> _Task instructions_
Look through the entries below. Report each line that has the word "data" in it.

> _Information_
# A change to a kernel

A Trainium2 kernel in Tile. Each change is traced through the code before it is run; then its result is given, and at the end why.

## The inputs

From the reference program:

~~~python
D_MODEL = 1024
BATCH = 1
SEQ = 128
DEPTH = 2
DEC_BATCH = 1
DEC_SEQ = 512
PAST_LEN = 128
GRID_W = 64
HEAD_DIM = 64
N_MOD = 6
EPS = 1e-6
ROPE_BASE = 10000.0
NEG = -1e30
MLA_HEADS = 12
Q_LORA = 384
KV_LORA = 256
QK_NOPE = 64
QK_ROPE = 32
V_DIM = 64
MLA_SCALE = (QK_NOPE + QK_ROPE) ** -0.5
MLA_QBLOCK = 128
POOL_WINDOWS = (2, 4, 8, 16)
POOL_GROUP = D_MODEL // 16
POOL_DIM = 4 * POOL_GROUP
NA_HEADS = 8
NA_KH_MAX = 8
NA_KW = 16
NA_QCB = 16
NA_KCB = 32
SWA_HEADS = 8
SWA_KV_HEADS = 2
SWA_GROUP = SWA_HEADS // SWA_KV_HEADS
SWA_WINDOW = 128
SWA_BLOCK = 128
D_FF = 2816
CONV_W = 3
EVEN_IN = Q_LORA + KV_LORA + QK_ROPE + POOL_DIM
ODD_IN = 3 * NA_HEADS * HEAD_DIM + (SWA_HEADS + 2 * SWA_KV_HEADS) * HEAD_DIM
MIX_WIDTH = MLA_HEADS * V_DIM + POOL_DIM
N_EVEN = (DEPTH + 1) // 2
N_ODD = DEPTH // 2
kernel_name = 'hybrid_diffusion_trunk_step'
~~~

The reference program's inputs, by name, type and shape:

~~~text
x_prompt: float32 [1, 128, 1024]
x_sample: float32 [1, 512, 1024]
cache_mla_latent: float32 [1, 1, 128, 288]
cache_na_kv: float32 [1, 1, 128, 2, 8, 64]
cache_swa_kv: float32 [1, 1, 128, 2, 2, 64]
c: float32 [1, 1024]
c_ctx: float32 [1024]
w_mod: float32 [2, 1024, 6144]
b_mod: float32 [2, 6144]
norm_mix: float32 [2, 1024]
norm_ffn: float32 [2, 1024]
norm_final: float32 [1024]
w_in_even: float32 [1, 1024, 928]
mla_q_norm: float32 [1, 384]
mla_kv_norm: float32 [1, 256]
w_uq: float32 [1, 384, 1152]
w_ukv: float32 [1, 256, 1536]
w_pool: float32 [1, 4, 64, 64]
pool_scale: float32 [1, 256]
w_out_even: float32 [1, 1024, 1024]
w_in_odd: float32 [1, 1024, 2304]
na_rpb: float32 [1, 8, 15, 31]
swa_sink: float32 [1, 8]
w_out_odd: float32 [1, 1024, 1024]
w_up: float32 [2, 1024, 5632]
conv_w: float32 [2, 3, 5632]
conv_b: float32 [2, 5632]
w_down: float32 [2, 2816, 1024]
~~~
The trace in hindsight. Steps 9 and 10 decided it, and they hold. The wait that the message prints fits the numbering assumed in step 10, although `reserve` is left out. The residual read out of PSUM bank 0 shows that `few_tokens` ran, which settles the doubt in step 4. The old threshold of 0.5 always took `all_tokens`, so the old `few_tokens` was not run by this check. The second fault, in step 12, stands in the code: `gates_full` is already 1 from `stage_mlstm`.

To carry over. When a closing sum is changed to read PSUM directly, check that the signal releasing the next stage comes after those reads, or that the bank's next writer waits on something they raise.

==

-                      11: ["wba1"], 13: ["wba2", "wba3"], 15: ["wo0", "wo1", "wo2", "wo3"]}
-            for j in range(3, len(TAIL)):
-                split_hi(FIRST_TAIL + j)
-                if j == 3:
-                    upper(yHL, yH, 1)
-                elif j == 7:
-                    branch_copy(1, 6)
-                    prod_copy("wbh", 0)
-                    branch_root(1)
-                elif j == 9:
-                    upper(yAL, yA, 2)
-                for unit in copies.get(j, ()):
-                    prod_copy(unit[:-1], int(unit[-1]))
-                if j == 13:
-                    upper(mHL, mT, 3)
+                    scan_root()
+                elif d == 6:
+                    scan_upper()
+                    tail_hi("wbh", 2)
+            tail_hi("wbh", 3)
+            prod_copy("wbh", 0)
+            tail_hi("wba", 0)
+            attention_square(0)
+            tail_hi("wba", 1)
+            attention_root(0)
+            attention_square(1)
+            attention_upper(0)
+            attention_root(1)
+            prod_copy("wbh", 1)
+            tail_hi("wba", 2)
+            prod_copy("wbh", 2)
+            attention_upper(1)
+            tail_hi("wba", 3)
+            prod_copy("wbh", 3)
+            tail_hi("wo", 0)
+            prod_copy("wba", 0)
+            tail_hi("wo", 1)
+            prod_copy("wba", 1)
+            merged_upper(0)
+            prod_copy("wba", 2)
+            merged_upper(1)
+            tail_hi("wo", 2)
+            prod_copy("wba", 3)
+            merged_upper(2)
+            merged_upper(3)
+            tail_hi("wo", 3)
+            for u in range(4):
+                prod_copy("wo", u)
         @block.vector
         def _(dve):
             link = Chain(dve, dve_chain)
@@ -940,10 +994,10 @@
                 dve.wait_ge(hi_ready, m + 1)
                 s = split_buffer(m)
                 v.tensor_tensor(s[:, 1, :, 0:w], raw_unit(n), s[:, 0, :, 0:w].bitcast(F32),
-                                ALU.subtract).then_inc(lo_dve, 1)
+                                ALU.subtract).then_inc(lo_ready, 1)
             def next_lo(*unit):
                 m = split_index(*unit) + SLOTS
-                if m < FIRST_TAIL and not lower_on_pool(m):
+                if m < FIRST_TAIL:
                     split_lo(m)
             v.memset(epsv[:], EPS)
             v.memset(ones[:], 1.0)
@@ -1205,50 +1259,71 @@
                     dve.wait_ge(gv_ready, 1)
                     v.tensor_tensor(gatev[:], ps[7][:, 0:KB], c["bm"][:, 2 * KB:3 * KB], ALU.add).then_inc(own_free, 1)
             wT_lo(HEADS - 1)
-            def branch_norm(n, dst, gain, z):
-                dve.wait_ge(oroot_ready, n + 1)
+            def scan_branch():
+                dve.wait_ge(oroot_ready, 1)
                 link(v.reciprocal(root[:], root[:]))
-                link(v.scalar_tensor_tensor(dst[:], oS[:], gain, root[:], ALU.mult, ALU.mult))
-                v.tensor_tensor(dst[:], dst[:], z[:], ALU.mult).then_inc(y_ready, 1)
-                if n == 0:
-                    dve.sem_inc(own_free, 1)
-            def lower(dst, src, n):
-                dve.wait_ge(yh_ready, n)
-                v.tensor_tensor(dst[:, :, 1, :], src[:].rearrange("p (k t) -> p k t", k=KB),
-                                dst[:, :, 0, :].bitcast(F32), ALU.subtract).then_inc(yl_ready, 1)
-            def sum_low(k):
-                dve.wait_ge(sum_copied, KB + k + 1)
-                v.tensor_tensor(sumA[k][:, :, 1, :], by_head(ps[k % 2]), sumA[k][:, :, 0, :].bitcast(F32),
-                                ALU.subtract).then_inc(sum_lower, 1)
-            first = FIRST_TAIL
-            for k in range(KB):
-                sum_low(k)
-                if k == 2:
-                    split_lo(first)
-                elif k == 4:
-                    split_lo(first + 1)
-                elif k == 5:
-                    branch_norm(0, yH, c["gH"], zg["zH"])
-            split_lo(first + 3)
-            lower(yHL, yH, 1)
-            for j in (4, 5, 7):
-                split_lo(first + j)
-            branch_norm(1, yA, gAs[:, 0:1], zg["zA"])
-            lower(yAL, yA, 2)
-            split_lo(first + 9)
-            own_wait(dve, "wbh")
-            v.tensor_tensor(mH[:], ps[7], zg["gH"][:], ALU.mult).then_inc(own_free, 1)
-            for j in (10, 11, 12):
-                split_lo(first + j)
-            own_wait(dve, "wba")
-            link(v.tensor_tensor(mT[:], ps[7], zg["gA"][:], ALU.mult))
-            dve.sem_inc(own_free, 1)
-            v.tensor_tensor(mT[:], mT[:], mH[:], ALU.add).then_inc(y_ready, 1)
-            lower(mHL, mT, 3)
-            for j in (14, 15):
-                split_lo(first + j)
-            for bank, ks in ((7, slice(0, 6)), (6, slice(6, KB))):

--

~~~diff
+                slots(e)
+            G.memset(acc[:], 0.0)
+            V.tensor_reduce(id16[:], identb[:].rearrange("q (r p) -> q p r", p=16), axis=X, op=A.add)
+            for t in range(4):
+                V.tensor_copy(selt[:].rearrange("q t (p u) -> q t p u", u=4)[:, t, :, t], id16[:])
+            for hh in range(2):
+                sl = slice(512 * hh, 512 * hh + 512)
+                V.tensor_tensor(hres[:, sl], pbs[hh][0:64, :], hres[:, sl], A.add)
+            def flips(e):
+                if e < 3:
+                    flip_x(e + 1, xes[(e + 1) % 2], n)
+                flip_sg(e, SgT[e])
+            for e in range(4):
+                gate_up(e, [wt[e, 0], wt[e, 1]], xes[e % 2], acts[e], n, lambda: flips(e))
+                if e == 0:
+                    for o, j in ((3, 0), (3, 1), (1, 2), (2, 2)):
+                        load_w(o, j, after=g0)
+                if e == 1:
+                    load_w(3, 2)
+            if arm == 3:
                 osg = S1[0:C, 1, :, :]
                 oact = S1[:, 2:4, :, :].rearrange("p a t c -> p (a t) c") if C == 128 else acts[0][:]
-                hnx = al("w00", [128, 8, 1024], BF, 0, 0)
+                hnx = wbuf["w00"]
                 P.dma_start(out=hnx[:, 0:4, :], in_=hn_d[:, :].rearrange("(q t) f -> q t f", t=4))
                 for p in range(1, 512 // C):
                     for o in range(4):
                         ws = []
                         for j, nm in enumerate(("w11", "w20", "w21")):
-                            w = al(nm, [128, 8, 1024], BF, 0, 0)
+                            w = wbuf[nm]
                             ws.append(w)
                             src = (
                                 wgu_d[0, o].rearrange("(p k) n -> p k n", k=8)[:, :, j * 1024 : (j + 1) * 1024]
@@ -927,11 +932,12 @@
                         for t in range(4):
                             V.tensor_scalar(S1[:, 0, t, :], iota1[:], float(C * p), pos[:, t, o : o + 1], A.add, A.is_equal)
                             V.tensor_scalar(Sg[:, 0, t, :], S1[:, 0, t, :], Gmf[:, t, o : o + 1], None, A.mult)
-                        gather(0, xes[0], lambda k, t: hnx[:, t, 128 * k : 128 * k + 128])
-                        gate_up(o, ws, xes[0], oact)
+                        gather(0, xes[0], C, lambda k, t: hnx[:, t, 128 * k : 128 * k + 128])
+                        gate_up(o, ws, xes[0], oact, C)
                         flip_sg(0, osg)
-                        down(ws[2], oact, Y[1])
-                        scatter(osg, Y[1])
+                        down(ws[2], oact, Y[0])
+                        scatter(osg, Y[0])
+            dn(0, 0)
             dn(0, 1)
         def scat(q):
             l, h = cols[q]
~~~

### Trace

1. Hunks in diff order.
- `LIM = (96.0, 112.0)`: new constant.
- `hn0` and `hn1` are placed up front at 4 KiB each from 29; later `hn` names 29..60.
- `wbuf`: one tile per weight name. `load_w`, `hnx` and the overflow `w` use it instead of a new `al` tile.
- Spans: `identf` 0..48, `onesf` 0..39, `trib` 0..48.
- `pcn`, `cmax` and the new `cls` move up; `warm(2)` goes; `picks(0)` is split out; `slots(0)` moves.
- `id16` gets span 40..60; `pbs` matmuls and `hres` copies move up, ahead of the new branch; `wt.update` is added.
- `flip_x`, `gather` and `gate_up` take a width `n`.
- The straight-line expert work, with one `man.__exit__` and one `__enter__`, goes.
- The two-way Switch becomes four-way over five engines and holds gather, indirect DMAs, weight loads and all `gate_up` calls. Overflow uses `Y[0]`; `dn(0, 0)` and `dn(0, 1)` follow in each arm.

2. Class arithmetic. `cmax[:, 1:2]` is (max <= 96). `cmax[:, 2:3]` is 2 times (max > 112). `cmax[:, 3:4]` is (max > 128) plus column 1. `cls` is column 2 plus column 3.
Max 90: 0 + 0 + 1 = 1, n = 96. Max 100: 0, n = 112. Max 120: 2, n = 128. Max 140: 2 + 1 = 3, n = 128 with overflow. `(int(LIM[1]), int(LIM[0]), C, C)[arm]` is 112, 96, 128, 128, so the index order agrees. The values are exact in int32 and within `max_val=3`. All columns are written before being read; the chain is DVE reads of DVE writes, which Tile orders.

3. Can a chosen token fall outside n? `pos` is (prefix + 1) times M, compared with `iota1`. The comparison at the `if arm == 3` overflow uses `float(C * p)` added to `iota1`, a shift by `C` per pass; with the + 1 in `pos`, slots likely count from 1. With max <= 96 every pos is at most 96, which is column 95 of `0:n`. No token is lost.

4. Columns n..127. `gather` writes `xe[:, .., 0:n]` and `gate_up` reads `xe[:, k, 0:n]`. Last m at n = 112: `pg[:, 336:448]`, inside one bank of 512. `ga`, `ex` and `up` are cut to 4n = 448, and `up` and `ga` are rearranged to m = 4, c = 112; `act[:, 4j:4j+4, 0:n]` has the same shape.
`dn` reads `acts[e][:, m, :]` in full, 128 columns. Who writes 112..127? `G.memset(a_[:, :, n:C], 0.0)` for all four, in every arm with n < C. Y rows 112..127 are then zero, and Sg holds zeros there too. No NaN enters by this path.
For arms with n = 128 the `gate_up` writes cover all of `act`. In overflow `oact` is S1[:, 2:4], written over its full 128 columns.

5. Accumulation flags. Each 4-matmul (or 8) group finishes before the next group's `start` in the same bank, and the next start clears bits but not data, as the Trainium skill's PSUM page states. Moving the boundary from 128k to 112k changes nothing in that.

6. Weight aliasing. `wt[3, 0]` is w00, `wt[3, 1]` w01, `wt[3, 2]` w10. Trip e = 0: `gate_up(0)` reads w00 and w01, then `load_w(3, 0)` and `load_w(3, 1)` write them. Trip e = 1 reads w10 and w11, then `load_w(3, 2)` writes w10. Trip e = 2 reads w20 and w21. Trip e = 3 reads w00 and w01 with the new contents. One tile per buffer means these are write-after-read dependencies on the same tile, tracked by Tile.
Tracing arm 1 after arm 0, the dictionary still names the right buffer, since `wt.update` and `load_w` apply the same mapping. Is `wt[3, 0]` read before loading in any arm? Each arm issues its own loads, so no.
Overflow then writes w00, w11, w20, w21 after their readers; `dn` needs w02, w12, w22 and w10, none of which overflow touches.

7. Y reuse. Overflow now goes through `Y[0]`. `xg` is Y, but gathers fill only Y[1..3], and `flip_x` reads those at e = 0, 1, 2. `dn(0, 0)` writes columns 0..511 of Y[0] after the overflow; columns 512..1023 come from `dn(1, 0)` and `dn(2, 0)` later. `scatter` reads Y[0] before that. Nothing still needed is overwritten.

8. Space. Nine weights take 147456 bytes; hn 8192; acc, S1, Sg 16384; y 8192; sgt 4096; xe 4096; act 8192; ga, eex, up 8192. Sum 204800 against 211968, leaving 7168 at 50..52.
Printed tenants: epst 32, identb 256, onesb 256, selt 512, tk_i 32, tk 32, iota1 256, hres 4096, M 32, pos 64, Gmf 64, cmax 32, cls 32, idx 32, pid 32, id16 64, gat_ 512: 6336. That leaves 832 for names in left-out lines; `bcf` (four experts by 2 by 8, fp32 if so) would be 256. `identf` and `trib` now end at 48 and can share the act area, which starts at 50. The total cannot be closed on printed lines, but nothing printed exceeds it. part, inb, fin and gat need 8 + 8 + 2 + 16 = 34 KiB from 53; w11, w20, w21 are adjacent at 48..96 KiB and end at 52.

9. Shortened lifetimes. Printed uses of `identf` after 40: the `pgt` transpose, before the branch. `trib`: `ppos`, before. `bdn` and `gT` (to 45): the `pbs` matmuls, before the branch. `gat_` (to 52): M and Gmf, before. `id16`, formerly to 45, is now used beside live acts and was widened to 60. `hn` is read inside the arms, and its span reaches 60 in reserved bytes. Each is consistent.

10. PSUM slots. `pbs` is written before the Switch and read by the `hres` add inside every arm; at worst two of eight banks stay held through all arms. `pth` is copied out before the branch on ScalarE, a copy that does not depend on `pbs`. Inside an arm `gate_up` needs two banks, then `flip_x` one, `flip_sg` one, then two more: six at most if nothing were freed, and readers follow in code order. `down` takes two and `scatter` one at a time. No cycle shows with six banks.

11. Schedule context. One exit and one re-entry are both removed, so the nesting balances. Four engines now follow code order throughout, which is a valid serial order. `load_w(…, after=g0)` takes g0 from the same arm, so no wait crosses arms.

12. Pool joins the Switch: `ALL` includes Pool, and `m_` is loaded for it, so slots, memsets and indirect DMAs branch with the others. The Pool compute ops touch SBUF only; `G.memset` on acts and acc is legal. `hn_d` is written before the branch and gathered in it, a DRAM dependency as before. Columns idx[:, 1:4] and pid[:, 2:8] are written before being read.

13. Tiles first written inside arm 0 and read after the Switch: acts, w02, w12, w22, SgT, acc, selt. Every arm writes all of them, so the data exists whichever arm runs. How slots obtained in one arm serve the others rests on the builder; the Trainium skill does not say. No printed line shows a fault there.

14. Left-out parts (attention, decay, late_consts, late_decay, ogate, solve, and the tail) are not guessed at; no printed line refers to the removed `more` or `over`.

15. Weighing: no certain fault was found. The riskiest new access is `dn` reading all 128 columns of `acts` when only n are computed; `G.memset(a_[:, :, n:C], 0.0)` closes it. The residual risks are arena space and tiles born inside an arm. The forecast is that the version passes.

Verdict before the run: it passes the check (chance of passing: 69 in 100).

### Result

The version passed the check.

> _Problem solution_
5. Accumulation flags. Each 4-matmul (or 8) group finishes before the next group's `start` in the same bank, and the next start clears bits but not data, as the Trainium skill's PSUM page states. Moving the boundary from 128k to 112k changes nothing in that.
13. Tiles first written inside arm 0 and read after the Switch: acts, w02, w12, w22, SgT, acc, selt. Every arm writes all of them, so the data exists whichever arm runs. How slots obtained in one arm serve the others rests on the builder; the Trainium skill does not say. No printed line shows a fault there.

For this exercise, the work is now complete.